- [Task directions]: In full and without alteration, transcribe the listing.

- [Data]:
◆ ◆ ◆ ◆ ◆
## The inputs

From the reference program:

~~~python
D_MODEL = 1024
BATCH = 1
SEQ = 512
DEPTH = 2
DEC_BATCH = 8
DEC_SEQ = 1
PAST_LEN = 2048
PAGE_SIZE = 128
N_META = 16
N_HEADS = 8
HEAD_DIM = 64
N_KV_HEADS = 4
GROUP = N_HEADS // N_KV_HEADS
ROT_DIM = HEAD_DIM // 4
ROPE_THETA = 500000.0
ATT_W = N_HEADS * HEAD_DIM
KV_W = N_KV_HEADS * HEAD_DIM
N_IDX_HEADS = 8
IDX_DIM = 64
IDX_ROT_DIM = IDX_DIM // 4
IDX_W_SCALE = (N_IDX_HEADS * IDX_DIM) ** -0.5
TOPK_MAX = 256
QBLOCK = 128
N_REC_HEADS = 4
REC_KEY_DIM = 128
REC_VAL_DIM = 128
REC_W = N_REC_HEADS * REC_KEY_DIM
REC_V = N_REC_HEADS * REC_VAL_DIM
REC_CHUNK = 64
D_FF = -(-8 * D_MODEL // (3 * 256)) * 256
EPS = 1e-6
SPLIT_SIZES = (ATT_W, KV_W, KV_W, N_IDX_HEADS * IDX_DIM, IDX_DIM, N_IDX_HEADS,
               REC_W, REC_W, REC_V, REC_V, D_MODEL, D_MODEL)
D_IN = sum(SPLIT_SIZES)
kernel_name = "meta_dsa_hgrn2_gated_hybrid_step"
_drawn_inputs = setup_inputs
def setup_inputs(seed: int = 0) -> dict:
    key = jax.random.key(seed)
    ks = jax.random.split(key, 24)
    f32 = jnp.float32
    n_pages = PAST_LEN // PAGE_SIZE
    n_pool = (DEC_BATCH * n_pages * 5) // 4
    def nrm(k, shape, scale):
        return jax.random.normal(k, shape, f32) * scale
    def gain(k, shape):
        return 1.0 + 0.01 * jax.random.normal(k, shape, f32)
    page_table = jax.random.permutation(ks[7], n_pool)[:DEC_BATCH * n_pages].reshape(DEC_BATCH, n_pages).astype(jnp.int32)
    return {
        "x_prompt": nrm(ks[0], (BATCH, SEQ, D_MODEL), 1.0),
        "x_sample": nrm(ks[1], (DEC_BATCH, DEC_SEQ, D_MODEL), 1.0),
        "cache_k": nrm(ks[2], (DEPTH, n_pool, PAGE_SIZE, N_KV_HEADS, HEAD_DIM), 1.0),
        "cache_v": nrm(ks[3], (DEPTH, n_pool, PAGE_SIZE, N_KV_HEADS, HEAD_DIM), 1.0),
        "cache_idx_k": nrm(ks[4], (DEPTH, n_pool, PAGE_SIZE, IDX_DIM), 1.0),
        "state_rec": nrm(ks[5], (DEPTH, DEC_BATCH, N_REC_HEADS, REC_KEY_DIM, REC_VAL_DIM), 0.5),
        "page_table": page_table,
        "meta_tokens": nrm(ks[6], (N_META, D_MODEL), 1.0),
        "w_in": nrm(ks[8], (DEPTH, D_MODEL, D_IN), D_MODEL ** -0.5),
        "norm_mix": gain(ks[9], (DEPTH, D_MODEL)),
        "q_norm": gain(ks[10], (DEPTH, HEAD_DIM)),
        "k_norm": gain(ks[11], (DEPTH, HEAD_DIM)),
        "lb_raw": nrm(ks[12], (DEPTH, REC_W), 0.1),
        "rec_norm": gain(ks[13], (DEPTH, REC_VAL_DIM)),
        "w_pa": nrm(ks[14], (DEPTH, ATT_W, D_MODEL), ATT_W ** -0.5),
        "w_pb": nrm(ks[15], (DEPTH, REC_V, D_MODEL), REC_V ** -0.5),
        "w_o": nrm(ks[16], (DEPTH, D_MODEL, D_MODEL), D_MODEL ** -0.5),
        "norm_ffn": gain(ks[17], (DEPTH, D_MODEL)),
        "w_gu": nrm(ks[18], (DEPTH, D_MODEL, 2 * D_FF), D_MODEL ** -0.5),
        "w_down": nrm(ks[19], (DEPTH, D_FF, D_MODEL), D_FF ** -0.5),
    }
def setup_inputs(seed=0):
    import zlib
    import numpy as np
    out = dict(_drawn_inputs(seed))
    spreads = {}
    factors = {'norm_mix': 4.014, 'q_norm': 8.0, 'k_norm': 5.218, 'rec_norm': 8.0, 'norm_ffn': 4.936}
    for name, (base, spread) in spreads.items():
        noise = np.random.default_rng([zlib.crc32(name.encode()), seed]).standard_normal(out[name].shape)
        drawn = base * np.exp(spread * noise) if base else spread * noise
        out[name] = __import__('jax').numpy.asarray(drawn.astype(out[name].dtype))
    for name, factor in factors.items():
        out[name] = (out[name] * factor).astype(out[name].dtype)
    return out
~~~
◆ ◆ ◆ ◆ ◆
- [Output for this exercise]:
## The inputs

From the reference program:

~~~python
D_MODEL = 1024
BATCH = 1
SEQ = 512
DEPTH = 2
DEC_BATCH = 8
DEC_SEQ = 1
PAST_LEN = 2048
PAGE_SIZE = 128
N_META = 16
N_HEADS = 8
HEAD_DIM = 64
N_KV_HEADS = 4
GROUP = N_HEADS // N_KV_HEADS
ROT_DIM = HEAD_DIM // 4
ROPE_THETA = 500000.0
ATT_W = N_HEADS * HEAD_DIM
KV_W = N_KV_HEADS * HEAD_DIM
N_IDX_HEADS = 8
IDX_DIM = 64
IDX_ROT_DIM = IDX_DIM // 4
IDX_W_SCALE = (N_IDX_HEADS * IDX_DIM) ** -0.5
TOPK_MAX = 256
QBLOCK = 128
N_REC_HEADS = 4
REC_KEY_DIM = 128
REC_VAL_DIM = 128
REC_W = N_REC_HEADS * REC_KEY_DIM
REC_V = N_REC_HEADS * REC_VAL_DIM
REC_CHUNK = 64
D_FF = -(-8 * D_MODEL // (3 * 256)) * 256
EPS = 1e-6
SPLIT_SIZES = (ATT_W, KV_W, KV_W, N_IDX_HEADS * IDX_DIM, IDX_DIM, N_IDX_HEADS,
               REC_W, REC_W, REC_V, REC_V, D_MODEL, D_MODEL)
D_IN = sum(SPLIT_SIZES)
kernel_name = "meta_dsa_hgrn2_gated_hybrid_step"
_drawn_inputs = setup_inputs
def setup_inputs(seed: int = 0) -> dict:
    key = jax.random.key(seed)
    ks = jax.random.split(key, 24)
    f32 = jnp.float32
    n_pages = PAST_LEN // PAGE_SIZE
    n_pool = (DEC_BATCH * n_pages * 5) // 4
    def nrm(k, shape, scale):
        return jax.random.normal(k, shape, f32) * scale
    def gain(k, shape):
        return 1.0 + 0.01 * jax.random.normal(k, shape, f32)
    page_table = jax.random.permutation(ks[7], n_pool)[:DEC_BATCH * n_pages].reshape(DEC_BATCH, n_pages).astype(jnp.int32)
    return {
        "x_prompt": nrm(ks[0], (BATCH, SEQ, D_MODEL), 1.0),
        "x_sample": nrm(ks[1], (DEC_BATCH, DEC_SEQ, D_MODEL), 1.0),
        "cache_k": nrm(ks[2], (DEPTH, n_pool, PAGE_SIZE, N_KV_HEADS, HEAD_DIM), 1.0),
        "cache_v": nrm(ks[3], (DEPTH, n_pool, PAGE_SIZE, N_KV_HEADS, HEAD_DIM), 1.0),
        "cache_idx_k": nrm(ks[4], (DEPTH, n_pool, PAGE_SIZE, IDX_DIM), 1.0),
        "state_rec": nrm(ks[5], (DEPTH, DEC_BATCH, N_REC_HEADS, REC_KEY_DIM, REC_VAL_DIM), 0.5),
        "page_table": page_table,
        "meta_tokens": nrm(ks[6], (N_META, D_MODEL), 1.0),
        "w_in": nrm(ks[8], (DEPTH, D_MODEL, D_IN), D_MODEL ** -0.5),
        "norm_mix": gain(ks[9], (DEPTH, D_MODEL)),
        "q_norm": gain(ks[10], (DEPTH, HEAD_DIM)),
        "k_norm": gain(ks[11], (DEPTH, HEAD_DIM)),
        "lb_raw": nrm(ks[12], (DEPTH, REC_W), 0.1),
        "rec_norm": gain(ks[13], (DEPTH, REC_VAL_DIM)),
        "w_pa": nrm(ks[14], (DEPTH, ATT_W, D_MODEL), ATT_W ** -0.5),
        "w_pb": nrm(ks[15], (DEPTH, REC_V, D_MODEL), REC_V ** -0.5),
        "w_o": nrm(ks[16], (DEPTH, D_MODEL, D_MODEL), D_MODEL ** -0.5),
        "norm_ffn": gain(ks[17], (DEPTH, D_MODEL)),
        "w_gu": nrm(ks[18], (DEPTH, D_MODEL, 2 * D_FF), D_MODEL ** -0.5),
        "w_down": nrm(ks[19], (DEPTH, D_FF, D_MODEL), D_FF ** -0.5),
    }
def setup_inputs(seed=0):
    import zlib
    import numpy as np
    out = dict(_drawn_inputs(seed))
    spreads = {}
    factors = {'norm_mix': 4.014, 'q_norm': 8.0, 'k_norm': 5.218, 'rec_norm': 8.0, 'norm_ffn': 4.936}
    for name, (base, spread) in spreads.items():
        noise = np.random.default_rng([zlib.crc32(name.encode()), seed]).standard_normal(out[name].shape)
        drawn = base * np.exp(spread * noise) if base else spread * noise
        out[name] = __import__('jax').numpy.asarray(drawn.astype(out[name].dtype))
    for name, factor in factors.items():
        out[name] = (out[name] * factor).astype(out[name].dtype)
    return out
~~~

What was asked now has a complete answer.